WORK REQUEST:
From the data below, repeat exactly the lines from the line with "## The reference" to the line with "QA = H_A * DK_A", both included.

[Opening SOURCE INFORMATION section]

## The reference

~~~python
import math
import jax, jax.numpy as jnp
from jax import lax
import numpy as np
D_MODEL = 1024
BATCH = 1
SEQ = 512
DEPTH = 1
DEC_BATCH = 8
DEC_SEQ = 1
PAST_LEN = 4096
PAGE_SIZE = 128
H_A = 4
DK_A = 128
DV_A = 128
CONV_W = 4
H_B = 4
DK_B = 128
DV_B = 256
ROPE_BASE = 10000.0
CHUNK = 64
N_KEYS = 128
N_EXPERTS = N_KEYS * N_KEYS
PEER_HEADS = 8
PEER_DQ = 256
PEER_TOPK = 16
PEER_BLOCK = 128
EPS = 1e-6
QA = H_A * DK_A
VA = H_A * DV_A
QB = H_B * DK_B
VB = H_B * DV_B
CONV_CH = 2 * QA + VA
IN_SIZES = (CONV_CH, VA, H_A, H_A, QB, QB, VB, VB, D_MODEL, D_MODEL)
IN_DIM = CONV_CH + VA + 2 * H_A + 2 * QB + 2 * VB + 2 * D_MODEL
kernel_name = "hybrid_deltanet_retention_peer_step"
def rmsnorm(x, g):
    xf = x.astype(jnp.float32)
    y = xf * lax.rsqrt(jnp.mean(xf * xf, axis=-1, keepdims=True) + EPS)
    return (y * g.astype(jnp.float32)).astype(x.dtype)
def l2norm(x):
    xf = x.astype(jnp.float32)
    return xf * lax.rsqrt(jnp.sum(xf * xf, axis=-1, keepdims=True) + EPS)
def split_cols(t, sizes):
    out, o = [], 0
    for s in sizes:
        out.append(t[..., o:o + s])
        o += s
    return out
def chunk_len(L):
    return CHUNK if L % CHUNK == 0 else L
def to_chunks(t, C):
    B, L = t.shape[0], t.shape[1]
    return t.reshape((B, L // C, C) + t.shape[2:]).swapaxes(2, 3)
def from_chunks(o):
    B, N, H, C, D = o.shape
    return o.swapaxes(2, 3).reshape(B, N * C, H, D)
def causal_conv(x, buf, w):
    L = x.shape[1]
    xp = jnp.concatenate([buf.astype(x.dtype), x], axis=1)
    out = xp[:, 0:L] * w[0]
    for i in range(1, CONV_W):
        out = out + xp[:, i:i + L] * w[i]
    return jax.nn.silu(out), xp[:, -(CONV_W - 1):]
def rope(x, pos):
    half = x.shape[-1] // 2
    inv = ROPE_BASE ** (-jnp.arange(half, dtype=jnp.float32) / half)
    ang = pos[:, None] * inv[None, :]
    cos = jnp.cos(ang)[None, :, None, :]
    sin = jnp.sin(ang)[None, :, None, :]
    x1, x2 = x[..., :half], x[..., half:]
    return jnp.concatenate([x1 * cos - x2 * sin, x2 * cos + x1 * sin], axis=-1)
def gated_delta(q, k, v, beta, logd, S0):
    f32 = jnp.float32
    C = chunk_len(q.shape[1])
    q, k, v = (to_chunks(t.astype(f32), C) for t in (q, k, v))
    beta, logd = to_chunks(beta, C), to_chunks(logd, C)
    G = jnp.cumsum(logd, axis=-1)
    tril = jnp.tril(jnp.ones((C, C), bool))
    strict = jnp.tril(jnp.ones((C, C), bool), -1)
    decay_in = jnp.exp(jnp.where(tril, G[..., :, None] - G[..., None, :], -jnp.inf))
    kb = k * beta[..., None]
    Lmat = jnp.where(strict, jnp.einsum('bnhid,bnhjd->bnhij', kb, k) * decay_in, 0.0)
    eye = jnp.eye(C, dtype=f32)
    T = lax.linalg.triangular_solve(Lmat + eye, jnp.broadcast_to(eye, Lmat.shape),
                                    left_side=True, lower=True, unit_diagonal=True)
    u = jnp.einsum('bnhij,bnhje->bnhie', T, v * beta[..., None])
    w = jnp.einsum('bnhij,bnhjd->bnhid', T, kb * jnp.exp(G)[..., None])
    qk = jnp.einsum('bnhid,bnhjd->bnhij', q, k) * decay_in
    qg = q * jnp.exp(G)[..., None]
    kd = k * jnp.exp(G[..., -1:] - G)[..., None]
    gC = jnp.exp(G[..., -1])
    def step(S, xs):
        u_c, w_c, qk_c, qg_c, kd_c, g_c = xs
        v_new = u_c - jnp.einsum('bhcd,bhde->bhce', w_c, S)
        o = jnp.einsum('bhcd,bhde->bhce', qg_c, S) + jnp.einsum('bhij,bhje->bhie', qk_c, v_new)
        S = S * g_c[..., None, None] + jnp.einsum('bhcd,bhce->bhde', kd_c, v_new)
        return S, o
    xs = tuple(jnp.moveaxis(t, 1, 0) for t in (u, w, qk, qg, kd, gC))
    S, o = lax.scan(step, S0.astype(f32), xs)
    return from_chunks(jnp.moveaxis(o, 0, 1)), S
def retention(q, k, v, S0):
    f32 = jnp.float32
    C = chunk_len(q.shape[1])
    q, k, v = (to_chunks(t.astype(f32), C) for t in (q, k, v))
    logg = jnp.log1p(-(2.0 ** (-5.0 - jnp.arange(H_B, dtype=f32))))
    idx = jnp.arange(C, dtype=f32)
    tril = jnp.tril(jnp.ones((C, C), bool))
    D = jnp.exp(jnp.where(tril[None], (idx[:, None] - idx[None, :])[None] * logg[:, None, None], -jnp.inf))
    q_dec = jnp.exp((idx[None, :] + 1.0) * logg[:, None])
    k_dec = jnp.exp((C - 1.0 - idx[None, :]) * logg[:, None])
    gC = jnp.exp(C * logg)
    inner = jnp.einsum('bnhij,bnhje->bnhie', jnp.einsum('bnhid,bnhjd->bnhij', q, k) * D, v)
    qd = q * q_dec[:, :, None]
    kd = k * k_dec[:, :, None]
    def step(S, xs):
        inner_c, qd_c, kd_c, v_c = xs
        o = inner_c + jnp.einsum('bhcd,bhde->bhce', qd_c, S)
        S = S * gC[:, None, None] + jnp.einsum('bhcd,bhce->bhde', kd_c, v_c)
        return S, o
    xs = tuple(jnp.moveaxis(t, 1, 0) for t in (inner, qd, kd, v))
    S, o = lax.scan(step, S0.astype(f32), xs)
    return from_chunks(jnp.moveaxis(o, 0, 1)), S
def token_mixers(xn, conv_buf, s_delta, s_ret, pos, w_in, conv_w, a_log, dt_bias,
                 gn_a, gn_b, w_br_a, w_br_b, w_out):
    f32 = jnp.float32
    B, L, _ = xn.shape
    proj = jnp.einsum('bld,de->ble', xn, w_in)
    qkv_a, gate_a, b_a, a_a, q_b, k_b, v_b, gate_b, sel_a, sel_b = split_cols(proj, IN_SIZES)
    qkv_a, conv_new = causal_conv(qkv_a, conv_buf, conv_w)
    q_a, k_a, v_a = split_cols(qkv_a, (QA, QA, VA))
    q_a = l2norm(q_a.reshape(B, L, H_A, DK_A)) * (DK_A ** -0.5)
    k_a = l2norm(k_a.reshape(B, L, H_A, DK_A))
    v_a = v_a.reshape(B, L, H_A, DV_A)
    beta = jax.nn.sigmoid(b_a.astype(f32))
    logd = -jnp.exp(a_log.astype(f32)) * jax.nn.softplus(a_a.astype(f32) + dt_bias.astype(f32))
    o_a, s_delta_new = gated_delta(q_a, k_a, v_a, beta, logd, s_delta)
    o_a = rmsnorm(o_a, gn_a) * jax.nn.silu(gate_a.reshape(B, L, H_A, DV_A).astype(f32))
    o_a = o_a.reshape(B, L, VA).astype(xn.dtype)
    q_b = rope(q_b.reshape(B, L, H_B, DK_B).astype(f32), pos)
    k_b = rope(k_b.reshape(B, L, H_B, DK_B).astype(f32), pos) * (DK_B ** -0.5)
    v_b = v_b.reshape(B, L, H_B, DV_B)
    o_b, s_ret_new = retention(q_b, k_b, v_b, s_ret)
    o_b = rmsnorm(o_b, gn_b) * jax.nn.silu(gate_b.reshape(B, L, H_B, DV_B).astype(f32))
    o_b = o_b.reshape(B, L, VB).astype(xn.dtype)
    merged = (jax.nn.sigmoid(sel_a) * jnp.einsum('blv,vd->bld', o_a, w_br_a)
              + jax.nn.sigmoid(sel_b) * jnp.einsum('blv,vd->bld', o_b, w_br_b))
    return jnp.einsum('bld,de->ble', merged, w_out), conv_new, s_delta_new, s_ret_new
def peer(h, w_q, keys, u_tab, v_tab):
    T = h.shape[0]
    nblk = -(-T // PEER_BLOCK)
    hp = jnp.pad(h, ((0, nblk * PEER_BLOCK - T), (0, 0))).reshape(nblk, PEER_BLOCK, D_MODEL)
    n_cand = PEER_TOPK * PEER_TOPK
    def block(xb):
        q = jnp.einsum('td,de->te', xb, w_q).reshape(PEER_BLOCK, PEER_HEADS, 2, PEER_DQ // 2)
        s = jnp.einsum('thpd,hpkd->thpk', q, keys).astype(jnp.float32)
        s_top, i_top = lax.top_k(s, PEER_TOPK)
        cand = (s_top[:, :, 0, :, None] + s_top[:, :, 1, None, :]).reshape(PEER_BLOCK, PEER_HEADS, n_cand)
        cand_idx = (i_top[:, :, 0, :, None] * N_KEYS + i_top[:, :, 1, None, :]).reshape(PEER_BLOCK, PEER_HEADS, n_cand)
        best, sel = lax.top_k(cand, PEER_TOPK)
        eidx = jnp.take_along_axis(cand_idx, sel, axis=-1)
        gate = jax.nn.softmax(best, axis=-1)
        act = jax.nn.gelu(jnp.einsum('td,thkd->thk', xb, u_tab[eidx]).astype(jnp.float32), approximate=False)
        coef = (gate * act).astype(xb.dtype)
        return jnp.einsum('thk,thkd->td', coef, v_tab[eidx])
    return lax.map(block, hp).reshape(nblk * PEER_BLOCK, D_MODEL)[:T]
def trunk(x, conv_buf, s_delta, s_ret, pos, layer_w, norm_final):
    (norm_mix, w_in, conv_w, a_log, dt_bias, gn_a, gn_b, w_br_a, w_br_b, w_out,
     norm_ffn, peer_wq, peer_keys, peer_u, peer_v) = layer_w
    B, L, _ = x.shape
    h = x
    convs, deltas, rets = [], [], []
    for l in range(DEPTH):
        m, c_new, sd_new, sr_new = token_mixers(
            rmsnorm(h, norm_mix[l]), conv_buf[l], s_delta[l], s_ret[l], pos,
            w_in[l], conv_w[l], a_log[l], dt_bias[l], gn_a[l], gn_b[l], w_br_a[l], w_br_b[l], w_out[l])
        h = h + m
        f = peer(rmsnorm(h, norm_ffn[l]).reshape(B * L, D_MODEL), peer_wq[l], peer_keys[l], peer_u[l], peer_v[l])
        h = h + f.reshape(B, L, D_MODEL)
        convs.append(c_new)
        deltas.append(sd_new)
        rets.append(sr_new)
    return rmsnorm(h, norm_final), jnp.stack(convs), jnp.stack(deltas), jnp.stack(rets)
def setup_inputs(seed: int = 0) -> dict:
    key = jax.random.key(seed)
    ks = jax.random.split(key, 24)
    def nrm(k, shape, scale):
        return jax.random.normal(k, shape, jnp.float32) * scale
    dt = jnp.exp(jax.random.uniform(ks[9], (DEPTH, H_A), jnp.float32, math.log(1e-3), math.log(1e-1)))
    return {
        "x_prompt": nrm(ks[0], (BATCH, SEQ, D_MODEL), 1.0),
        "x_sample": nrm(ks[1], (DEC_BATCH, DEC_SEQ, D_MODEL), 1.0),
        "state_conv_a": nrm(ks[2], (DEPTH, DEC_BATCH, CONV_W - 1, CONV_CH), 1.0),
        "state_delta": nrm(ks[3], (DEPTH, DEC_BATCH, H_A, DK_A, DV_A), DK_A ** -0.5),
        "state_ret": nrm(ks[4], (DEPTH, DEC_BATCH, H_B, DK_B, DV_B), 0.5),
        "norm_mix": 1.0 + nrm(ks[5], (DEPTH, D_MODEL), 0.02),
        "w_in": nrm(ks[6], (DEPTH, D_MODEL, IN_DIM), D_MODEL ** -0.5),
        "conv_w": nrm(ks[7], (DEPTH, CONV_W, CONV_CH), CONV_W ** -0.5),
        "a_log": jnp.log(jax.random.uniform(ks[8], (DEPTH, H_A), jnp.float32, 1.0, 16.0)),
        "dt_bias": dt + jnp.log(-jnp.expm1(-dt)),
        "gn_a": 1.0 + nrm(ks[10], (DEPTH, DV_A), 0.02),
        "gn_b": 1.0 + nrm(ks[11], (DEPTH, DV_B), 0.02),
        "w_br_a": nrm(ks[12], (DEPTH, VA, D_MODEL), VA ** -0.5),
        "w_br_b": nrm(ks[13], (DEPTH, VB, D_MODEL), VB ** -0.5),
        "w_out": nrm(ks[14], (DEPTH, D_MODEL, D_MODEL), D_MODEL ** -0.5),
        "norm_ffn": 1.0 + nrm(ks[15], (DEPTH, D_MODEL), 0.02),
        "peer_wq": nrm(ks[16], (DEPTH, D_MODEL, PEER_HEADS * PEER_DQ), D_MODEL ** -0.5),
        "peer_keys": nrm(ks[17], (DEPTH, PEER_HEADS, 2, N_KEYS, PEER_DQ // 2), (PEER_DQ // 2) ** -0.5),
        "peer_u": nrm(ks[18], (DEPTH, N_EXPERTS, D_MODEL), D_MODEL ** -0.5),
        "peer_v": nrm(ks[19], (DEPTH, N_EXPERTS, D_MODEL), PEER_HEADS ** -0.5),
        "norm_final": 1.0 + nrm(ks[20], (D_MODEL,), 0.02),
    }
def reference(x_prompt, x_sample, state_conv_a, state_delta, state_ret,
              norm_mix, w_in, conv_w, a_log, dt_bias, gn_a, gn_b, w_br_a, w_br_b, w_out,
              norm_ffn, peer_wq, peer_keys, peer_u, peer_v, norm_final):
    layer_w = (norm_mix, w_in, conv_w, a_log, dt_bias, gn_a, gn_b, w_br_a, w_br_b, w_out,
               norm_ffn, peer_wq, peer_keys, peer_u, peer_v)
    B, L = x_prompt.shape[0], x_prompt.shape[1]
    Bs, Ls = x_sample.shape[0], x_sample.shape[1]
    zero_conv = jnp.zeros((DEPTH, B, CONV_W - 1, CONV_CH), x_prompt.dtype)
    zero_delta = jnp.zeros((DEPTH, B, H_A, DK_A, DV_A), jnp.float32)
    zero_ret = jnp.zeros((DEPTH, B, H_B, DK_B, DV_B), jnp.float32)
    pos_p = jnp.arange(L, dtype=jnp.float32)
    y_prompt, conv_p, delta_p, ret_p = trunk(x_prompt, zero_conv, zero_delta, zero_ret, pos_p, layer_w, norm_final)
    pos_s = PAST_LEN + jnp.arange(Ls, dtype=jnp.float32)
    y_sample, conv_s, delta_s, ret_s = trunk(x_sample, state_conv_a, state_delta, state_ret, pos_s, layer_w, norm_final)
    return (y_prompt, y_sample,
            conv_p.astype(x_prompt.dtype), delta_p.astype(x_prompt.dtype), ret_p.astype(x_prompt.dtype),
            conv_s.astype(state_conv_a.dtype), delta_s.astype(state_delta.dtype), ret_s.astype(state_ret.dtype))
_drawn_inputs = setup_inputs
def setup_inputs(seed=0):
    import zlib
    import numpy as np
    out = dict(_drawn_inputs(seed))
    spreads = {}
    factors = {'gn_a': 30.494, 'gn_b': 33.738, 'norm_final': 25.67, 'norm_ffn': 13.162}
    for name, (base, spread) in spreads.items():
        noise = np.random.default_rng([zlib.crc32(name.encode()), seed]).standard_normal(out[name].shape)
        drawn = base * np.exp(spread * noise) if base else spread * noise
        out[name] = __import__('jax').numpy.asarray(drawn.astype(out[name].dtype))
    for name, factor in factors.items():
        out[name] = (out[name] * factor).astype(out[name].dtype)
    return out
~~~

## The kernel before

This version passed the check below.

[Closing SOURCE INFORMATION section]
[Opening SOURCE INFORMATION section]

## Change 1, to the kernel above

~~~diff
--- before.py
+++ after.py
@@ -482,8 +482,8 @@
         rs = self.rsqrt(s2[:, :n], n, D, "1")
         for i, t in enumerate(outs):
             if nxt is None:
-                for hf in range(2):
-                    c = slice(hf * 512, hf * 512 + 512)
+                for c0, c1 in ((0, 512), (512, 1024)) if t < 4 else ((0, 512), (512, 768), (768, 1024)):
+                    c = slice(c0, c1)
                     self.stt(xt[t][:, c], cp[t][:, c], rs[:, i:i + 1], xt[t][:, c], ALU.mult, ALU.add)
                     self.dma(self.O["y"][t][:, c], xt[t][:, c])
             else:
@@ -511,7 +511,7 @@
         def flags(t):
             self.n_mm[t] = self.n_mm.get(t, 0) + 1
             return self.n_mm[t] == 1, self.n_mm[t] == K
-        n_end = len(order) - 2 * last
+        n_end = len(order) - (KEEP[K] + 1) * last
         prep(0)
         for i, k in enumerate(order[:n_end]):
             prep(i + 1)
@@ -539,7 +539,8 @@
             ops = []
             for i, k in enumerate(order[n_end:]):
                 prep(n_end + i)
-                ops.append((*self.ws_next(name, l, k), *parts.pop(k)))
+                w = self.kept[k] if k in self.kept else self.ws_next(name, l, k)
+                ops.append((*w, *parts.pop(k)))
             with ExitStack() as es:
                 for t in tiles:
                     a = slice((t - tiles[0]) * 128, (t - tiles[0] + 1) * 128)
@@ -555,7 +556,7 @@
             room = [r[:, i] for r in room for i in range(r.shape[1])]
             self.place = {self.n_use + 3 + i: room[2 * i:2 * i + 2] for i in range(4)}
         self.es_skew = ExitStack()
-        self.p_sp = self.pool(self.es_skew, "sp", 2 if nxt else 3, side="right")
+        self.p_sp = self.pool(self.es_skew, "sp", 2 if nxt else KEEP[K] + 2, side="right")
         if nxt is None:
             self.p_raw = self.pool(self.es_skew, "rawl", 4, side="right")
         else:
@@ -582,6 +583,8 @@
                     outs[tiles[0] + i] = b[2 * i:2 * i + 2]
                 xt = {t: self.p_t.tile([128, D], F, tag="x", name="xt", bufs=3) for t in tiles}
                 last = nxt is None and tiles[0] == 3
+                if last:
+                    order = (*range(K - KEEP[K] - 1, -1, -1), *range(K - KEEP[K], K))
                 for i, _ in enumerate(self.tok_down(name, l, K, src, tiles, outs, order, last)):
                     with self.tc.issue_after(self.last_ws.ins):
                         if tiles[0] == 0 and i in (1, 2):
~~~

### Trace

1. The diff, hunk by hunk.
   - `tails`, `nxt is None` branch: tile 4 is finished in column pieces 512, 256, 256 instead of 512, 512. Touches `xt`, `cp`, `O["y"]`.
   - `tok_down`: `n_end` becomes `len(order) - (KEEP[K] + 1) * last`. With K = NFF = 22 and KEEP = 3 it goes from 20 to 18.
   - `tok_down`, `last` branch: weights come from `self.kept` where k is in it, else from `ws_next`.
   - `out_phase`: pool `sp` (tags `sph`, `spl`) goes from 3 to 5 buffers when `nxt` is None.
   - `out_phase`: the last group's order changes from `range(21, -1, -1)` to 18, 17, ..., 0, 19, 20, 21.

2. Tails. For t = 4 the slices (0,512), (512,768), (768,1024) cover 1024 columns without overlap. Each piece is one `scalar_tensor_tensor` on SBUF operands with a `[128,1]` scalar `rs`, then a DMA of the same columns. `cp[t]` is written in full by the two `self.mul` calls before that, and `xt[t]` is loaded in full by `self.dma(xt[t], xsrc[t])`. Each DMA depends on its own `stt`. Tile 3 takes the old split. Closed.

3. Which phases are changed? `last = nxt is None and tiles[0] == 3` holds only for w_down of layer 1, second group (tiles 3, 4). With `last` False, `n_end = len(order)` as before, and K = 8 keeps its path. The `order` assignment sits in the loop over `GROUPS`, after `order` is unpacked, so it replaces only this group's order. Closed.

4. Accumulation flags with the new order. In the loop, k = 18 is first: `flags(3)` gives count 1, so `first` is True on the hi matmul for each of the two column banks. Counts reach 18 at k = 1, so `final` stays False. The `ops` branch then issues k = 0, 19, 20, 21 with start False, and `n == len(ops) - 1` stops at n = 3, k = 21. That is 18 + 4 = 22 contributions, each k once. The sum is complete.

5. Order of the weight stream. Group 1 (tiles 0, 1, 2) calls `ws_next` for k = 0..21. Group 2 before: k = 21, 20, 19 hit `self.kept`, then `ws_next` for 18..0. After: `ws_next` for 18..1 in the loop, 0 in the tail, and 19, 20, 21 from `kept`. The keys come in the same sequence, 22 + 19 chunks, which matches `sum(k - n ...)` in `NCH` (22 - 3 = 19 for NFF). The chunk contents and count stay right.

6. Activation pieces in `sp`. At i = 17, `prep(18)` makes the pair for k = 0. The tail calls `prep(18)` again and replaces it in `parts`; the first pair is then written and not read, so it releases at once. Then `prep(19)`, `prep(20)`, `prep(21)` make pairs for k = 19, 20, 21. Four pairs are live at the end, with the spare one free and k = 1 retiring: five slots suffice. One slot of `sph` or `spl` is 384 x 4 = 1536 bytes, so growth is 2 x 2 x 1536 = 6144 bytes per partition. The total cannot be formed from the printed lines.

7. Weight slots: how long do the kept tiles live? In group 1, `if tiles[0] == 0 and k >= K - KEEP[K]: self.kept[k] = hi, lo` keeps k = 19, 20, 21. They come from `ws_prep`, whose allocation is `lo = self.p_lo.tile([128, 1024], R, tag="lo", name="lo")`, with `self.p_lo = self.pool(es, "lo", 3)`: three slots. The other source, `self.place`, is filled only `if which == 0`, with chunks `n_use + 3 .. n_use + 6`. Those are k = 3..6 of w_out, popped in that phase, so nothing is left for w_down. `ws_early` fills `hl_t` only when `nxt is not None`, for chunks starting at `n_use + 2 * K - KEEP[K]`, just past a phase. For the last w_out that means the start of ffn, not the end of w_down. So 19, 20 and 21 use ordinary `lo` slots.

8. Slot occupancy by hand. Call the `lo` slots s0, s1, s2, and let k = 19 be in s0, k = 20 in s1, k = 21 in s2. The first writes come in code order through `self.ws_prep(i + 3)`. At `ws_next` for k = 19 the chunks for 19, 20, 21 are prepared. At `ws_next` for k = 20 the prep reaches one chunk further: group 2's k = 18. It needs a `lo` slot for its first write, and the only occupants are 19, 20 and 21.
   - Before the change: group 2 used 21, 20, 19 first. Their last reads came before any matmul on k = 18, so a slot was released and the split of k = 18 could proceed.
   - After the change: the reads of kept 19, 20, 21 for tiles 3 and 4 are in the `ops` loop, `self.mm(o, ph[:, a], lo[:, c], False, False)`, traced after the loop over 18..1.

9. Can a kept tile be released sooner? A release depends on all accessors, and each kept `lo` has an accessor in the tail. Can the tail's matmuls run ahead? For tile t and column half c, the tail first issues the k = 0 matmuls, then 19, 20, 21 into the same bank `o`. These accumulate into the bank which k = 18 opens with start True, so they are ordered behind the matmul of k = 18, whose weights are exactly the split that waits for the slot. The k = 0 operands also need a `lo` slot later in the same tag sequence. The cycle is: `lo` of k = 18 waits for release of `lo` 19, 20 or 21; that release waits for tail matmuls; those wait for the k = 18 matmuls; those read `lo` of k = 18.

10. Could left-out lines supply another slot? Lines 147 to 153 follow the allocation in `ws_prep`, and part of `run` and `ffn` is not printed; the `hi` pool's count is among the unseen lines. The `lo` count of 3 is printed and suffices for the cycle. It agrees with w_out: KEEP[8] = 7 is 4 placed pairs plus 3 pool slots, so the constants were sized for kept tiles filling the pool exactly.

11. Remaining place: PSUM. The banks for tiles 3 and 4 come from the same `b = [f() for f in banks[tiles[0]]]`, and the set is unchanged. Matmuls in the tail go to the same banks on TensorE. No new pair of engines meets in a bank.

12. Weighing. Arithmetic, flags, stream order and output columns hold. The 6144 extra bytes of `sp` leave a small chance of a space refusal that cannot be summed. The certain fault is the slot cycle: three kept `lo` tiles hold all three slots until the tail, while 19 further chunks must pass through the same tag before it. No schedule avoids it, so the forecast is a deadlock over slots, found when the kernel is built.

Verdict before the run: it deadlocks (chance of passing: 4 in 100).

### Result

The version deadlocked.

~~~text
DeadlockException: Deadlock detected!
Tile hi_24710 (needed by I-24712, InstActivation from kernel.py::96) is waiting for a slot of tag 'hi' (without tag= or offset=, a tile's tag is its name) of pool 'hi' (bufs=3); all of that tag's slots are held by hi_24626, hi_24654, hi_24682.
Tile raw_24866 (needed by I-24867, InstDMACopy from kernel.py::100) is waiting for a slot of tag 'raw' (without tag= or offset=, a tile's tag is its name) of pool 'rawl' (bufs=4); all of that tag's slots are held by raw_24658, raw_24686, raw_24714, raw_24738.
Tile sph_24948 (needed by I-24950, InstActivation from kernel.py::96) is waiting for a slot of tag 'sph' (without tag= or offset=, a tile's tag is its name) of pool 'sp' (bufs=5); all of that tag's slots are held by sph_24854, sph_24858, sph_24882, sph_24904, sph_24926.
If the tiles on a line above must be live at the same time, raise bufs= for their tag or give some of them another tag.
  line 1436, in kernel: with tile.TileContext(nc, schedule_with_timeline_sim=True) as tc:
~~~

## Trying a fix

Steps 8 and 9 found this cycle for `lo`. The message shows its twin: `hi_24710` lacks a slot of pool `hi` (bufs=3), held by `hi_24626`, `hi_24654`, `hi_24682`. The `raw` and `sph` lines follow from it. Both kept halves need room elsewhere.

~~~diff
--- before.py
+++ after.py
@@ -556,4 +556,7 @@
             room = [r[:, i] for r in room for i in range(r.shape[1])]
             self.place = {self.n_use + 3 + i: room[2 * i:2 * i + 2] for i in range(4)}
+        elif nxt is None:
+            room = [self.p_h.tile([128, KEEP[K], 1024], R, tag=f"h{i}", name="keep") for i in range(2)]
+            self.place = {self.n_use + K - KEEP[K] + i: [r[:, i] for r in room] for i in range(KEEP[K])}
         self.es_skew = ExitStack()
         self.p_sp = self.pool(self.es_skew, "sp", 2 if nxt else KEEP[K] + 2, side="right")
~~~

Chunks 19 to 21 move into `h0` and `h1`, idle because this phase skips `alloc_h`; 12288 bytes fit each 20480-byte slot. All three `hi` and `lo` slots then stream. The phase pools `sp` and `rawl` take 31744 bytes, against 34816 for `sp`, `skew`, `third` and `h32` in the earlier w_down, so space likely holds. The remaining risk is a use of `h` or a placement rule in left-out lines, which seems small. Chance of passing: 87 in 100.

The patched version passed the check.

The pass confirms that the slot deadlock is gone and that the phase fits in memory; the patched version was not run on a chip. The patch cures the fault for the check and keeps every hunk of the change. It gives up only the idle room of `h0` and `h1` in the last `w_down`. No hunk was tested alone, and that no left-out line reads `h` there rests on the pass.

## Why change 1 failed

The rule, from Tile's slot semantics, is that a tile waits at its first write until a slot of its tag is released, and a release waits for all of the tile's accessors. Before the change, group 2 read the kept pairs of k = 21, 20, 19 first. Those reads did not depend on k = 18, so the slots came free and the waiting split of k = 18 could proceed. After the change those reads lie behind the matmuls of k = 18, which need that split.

[Closing SOURCE INFORMATION section]

SOLUTION TO THIS EXERCISE:
## The reference

~~~python
import math
import jax, jax.numpy as jnp
from jax import lax
import numpy as np
D_MODEL = 1024
BATCH = 1
SEQ = 512
DEPTH = 1
DEC_BATCH = 8
DEC_SEQ = 1
PAST_LEN = 4096
PAGE_SIZE = 128
H_A = 4
DK_A = 128
DV_A = 128
CONV_W = 4
H_B = 4
DK_B = 128
DV_B = 256
ROPE_BASE = 10000.0
CHUNK = 64
N_KEYS = 128
N_EXPERTS = N_KEYS * N_KEYS
PEER_HEADS = 8
PEER_DQ = 256
PEER_TOPK = 16
PEER_BLOCK = 128
EPS = 1e-6
QA = H_A * DK_A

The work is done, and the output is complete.